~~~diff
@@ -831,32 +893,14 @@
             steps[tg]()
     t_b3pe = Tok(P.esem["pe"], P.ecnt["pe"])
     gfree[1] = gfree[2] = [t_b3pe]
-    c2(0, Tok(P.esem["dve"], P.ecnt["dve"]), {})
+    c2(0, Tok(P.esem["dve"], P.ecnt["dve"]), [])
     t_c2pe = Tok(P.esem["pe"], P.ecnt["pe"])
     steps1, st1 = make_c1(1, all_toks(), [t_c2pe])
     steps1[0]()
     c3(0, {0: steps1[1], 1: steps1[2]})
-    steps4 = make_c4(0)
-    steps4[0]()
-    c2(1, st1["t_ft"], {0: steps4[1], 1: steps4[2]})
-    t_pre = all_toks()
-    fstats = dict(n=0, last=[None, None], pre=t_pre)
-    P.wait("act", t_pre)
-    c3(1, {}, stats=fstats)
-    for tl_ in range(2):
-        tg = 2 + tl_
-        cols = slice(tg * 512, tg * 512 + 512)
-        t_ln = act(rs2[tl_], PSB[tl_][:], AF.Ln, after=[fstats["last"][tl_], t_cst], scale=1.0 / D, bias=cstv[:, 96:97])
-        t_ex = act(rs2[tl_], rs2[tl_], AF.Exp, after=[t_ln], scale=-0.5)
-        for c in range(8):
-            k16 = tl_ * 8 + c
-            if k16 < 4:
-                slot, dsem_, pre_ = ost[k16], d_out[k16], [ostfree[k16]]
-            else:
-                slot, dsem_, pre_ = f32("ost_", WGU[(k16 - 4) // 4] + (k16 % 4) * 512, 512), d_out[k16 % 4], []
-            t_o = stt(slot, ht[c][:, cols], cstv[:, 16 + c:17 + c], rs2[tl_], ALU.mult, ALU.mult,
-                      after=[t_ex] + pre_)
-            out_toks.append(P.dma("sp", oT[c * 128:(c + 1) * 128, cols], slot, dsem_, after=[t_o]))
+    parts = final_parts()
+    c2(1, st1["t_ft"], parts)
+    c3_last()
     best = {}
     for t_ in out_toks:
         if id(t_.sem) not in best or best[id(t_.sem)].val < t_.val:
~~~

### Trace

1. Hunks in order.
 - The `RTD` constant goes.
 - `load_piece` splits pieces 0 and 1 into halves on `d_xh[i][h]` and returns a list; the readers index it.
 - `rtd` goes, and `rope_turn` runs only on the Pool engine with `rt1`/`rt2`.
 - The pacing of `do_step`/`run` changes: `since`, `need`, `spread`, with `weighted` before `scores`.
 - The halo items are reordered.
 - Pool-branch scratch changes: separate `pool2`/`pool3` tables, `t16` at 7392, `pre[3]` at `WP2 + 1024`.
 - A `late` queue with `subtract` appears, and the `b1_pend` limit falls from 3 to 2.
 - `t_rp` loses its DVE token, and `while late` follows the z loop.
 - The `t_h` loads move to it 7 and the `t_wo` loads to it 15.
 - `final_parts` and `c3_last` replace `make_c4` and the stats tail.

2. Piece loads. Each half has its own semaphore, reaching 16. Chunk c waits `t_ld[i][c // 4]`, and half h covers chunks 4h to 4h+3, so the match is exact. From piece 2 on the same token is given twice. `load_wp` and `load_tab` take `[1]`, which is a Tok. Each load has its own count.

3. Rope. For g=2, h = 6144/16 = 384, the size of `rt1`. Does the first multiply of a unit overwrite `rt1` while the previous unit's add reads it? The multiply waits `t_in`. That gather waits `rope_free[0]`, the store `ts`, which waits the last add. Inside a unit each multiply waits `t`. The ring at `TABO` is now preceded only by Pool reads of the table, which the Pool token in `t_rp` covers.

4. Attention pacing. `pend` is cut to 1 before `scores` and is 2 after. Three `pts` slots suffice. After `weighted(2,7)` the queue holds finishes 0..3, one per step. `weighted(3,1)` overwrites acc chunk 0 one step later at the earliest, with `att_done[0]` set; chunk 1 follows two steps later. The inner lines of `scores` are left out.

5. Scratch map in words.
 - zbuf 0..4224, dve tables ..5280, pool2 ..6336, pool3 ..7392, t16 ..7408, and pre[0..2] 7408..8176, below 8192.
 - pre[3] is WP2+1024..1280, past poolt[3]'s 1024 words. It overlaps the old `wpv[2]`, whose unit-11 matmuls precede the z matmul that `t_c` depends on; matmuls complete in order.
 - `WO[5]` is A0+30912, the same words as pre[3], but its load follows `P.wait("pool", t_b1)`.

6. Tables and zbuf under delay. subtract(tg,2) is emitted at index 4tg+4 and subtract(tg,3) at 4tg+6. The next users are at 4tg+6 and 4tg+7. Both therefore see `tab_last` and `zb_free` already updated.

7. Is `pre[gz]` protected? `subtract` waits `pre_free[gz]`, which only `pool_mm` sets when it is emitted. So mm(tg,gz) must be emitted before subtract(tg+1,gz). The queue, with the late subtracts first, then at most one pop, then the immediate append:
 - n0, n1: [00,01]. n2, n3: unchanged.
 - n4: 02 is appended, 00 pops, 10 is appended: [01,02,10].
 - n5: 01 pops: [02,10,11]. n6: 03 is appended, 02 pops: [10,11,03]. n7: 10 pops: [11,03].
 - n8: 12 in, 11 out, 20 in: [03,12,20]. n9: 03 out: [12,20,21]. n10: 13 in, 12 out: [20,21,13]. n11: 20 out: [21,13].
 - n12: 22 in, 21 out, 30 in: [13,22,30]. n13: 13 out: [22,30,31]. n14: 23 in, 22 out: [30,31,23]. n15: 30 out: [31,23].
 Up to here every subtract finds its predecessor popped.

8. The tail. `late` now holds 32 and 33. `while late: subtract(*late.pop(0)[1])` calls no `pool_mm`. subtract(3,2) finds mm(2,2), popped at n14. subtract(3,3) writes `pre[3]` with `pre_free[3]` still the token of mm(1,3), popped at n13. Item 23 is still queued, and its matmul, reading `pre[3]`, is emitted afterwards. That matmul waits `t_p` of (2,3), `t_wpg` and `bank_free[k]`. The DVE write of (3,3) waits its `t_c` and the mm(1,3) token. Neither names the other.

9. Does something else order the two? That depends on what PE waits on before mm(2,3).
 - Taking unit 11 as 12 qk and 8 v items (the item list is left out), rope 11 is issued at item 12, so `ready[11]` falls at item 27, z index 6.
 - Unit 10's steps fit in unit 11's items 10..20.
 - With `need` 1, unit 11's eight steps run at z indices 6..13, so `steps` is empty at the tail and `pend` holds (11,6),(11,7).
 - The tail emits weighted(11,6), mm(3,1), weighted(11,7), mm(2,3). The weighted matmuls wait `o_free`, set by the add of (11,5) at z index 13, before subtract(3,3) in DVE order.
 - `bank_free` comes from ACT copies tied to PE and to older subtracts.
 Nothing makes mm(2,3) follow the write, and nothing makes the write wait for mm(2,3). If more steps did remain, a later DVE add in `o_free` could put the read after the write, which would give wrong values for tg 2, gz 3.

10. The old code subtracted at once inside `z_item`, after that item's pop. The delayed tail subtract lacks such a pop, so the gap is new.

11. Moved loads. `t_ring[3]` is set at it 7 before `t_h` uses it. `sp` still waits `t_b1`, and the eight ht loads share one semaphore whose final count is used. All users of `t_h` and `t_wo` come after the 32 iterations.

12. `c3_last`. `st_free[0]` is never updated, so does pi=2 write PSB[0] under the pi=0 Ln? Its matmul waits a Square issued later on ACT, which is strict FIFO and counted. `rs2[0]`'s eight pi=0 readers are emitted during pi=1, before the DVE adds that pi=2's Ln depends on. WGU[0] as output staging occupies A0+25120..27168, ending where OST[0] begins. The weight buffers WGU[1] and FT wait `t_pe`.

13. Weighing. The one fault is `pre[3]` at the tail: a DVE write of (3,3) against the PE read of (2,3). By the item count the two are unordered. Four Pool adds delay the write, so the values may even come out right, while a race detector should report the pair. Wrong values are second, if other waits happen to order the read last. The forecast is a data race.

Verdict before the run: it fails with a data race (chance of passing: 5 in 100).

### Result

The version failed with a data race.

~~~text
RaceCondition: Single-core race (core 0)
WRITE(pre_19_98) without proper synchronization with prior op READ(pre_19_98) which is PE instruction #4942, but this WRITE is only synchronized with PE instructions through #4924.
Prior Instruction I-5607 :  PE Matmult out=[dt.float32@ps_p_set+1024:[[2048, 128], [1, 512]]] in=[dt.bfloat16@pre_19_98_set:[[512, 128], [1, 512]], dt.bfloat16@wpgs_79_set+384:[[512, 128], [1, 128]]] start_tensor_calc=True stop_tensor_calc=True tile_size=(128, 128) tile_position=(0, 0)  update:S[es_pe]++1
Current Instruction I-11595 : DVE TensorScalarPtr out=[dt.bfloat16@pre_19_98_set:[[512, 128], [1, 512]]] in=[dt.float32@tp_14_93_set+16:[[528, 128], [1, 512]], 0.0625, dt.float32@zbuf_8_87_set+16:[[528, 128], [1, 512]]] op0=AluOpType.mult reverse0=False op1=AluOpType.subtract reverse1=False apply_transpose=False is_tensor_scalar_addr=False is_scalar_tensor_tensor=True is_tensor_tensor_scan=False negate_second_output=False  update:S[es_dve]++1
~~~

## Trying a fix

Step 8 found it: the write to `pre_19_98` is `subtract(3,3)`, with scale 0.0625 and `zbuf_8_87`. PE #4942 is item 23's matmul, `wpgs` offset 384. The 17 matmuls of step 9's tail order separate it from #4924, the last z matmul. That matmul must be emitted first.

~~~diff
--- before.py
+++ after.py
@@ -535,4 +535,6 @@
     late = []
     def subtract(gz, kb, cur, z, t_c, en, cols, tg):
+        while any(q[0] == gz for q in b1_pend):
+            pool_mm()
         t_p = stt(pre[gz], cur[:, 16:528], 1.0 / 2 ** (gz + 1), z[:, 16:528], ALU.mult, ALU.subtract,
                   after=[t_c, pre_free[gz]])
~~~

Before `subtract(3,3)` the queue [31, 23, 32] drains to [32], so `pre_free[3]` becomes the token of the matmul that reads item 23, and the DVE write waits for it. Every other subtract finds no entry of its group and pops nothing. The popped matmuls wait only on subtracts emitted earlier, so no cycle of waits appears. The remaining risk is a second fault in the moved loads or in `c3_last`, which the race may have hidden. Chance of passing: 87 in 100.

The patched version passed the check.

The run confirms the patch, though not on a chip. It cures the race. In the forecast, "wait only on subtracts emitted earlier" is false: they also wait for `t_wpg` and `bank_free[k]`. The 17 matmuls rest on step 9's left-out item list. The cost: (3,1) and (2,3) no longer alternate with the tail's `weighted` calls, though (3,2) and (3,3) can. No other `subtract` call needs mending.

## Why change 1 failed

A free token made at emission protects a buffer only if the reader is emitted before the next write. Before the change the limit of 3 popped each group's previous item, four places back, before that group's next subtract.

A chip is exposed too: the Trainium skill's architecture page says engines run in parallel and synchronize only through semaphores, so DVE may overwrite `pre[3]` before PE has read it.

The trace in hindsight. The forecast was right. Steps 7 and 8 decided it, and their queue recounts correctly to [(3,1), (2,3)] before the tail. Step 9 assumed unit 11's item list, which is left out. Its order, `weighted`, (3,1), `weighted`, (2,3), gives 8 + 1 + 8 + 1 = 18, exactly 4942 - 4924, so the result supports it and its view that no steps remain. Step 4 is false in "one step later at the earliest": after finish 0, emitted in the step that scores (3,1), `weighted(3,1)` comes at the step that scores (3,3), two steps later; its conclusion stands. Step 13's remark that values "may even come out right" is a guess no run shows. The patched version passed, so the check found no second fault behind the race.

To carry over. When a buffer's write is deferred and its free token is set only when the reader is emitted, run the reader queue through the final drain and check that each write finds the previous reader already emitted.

------------------------------------

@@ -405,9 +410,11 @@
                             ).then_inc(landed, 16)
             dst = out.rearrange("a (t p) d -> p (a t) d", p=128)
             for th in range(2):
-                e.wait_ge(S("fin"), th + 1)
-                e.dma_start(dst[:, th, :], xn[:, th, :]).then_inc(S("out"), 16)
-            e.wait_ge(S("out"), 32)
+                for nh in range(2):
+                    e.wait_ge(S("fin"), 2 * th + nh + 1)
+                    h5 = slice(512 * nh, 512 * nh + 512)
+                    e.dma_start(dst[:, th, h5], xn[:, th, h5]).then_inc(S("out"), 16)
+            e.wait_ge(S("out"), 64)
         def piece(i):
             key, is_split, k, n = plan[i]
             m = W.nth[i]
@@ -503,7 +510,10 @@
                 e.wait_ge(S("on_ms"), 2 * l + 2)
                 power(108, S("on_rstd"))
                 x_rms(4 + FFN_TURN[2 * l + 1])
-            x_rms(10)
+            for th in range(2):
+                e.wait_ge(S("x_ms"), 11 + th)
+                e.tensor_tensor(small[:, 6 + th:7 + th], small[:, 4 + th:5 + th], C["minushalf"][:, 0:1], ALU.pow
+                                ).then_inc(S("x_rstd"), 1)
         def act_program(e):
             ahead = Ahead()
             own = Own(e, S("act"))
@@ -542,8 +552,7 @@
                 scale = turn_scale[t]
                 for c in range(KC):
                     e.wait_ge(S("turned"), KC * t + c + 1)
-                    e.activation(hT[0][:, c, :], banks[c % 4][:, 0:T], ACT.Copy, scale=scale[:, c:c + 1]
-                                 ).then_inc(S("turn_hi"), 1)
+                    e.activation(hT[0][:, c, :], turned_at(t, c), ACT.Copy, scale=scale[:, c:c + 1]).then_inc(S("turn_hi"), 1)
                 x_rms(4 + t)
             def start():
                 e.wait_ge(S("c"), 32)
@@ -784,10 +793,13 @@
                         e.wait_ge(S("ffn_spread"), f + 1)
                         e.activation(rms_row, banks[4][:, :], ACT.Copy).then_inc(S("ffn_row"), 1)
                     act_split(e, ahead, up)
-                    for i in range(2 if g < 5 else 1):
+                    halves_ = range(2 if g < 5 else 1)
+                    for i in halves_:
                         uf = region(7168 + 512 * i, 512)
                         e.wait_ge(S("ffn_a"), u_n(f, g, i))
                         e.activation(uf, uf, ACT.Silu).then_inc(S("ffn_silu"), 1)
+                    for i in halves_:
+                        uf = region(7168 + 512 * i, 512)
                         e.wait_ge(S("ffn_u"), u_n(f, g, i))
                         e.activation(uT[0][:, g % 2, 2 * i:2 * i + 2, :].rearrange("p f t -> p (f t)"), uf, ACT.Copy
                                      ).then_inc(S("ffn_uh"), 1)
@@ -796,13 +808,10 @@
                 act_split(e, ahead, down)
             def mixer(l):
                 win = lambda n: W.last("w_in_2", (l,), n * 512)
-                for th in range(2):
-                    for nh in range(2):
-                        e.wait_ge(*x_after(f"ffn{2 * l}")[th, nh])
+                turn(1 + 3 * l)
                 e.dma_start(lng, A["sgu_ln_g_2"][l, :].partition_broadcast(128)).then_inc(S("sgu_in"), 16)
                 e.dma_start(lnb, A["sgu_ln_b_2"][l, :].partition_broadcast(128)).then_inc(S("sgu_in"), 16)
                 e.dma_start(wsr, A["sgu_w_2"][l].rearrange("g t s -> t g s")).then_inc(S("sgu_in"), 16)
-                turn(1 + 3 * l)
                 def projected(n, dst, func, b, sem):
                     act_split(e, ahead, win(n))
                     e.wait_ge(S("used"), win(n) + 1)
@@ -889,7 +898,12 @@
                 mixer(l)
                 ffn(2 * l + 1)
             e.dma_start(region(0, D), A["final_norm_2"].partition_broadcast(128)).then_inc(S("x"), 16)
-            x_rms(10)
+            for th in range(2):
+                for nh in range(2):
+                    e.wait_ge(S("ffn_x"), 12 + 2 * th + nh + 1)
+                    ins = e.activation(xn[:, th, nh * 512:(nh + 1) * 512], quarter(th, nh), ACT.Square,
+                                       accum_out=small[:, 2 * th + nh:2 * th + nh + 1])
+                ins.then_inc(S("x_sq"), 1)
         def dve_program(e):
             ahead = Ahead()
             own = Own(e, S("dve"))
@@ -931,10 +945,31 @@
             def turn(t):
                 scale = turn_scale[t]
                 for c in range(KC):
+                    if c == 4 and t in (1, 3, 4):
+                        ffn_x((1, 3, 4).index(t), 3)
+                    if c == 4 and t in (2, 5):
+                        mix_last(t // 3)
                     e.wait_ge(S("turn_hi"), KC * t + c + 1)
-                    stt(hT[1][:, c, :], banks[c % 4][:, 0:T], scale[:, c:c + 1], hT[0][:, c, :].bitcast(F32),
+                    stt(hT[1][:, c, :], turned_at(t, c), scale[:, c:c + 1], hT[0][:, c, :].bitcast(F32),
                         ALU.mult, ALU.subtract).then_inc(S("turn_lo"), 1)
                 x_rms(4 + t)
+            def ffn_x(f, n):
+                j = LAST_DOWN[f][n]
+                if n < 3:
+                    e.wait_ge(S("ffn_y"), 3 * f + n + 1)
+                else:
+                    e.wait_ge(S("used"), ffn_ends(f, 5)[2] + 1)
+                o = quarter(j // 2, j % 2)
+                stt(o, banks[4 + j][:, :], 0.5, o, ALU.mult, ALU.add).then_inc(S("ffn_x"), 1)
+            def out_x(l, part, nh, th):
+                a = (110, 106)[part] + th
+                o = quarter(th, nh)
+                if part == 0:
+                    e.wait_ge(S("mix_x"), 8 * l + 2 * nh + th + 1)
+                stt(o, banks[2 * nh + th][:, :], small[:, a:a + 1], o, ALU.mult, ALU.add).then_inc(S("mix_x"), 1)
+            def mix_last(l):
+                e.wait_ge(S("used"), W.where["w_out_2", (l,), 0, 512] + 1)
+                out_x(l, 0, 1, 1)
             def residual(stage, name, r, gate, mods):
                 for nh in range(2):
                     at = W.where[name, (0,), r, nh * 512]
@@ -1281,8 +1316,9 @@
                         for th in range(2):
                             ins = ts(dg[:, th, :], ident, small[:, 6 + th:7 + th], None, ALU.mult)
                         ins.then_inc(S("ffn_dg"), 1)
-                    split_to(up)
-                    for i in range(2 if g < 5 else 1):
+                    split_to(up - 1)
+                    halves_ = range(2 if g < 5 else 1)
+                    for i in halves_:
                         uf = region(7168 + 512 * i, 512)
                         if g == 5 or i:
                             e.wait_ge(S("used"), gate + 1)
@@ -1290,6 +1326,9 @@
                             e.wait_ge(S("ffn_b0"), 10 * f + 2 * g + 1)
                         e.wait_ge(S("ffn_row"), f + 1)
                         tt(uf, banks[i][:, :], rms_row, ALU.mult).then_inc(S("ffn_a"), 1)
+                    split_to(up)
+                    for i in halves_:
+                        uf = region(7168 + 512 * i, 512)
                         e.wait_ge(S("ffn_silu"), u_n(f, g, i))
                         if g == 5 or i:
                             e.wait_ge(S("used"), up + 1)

------------------------------------

Would you copy, unchanged, the stretch of the records above that begins at the line containing "1. Hunks in order." and ends at the line containing "3. Rope. For", and only that?

1. Hunks in order.
 - The `RTD` constant goes.
 - `load_piece` splits pieces 0 and 1 into halves on `d_xh[i][h]` and returns a list; the readers index it.
 - `rtd` goes, and `rope_turn` runs only on the Pool engine with `rt1`/`rt2`.
 - The pacing of `do_step`/`run` changes: `since`, `need`, `spread`, with `weighted` before `scores`.
 - The halo items are reordered.
 - Pool-branch scratch changes: separate `pool2`/`pool3` tables, `t16` at 7392, `pre[3]` at `WP2 + 1024`.
 - A `late` queue with `subtract` appears, and the `b1_pend` limit falls from 3 to 2.
 - `t_rp` loses its DVE token, and `while late` follows the z loop.
 - The `t_h` loads move to it 7 and the `t_wo` loads to it 15.
 - `final_parts` and `c3_last` replace `make_c4` and the stats tail.

2. Piece loads. Each half has its own semaphore, reaching 16. Chunk c waits `t_ld[i][c // 4]`, and half h covers chunks 4h to 4h+3, so the match is exact. From piece 2 on the same token is given twice. `load_wp` and `load_tab` take `[1]`, which is a Tok. Each load has its own count.

3. Rope. For g=2, h = 6144/16 = 384, the size of `rt1`. Does the first multiply of a unit overwrite `rt1` while the previous unit's add reads it? The multiply waits `t_in`. That gather waits `rope_free[0]`, the store `ts`, which waits the last add. Inside a unit each multiply waits `t`. The ring at `TABO` is now preceded only by Pool reads of the table, which the Pool token in `t_rp` covers.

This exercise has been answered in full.